## Goal of the exercise
Return only the tail of the data below, word for word: the line with "GLA_GATE_RANK, GLA_QK), GLA_GATE_RANK" and each line after it through the final one.

Collection entries
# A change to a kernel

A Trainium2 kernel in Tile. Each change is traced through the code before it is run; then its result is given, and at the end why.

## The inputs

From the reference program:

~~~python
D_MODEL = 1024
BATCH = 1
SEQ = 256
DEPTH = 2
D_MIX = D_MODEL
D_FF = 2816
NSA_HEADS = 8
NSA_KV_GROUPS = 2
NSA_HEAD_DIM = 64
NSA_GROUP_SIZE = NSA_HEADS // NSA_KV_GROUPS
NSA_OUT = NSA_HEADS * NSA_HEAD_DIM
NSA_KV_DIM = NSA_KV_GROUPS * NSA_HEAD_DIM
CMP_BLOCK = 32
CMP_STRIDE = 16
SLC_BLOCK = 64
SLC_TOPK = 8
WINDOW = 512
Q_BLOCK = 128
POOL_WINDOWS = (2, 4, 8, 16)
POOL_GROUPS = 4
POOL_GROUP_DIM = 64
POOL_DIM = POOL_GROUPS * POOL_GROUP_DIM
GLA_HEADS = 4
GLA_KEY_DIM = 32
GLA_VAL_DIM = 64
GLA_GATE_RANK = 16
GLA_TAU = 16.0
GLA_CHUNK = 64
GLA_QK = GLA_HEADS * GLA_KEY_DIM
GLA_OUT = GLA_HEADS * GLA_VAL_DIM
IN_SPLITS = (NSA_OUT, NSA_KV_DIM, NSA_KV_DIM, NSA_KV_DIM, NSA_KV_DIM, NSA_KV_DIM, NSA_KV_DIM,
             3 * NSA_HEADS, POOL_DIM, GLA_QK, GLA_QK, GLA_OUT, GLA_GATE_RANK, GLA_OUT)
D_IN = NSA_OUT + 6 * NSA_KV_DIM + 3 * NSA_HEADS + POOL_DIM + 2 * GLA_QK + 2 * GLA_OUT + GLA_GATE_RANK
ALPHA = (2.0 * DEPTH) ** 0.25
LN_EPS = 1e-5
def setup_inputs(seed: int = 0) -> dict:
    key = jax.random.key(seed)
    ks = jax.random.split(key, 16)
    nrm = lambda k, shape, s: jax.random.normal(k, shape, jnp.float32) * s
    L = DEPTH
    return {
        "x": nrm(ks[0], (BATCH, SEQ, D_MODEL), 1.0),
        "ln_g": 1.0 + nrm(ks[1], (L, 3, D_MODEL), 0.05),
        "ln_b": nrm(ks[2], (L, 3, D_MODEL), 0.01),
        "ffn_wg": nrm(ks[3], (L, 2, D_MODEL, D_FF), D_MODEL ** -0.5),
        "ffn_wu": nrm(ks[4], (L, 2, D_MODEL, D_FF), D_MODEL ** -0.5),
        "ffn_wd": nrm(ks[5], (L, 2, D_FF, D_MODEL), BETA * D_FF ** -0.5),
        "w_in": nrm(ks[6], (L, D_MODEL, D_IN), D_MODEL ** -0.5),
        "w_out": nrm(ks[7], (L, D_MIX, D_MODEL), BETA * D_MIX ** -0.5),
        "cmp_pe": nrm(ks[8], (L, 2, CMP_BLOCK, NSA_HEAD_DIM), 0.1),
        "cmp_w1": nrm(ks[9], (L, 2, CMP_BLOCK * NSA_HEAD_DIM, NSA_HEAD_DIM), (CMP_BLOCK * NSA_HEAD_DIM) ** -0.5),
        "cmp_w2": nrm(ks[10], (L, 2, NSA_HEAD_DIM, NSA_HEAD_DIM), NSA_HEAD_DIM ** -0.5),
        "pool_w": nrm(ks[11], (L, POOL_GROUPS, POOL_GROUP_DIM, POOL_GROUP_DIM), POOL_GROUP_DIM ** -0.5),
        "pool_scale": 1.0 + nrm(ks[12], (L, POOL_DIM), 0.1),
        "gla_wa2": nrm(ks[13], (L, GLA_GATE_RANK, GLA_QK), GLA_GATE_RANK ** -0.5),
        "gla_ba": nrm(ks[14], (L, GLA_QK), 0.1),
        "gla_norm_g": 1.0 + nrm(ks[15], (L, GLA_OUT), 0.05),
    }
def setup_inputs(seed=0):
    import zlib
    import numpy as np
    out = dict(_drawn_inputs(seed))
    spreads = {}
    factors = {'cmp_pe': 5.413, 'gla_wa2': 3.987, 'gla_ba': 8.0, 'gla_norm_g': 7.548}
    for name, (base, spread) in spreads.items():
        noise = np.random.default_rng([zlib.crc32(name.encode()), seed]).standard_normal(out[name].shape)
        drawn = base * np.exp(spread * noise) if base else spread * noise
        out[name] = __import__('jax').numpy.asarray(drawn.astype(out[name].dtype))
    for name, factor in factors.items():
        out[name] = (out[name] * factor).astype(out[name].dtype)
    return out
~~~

## Answer for the task
        "gla_wa2": nrm(ks[13], (L, GLA_GATE_RANK, GLA_QK), GLA_GATE_RANK ** -0.5),
        "gla_ba": nrm(ks[14], (L, GLA_QK), 0.1),
        "gla_norm_g": 1.0 + nrm(ks[15], (L, GLA_OUT), 0.05),
    }
def setup_inputs(seed=0):
    import zlib
    import numpy as np
    out = dict(_drawn_inputs(seed))
    spreads = {}
    factors = {'cmp_pe': 5.413, 'gla_wa2': 3.987, 'gla_ba': 8.0, 'gla_norm_g': 7.548}
    for name, (base, spread) in spreads.items():
        noise = np.random.default_rng([zlib.crc32(name.encode()), seed]).standard_normal(out[name].shape)
        drawn = base * np.exp(spread * noise) if base else spread * noise
        out[name] = __import__('jax').numpy.asarray(drawn.astype(out[name].dtype))
    for name, factor in factors.items():
        out[name] = (out[name] * factor).astype(out[name].dtype)
    return out
~~~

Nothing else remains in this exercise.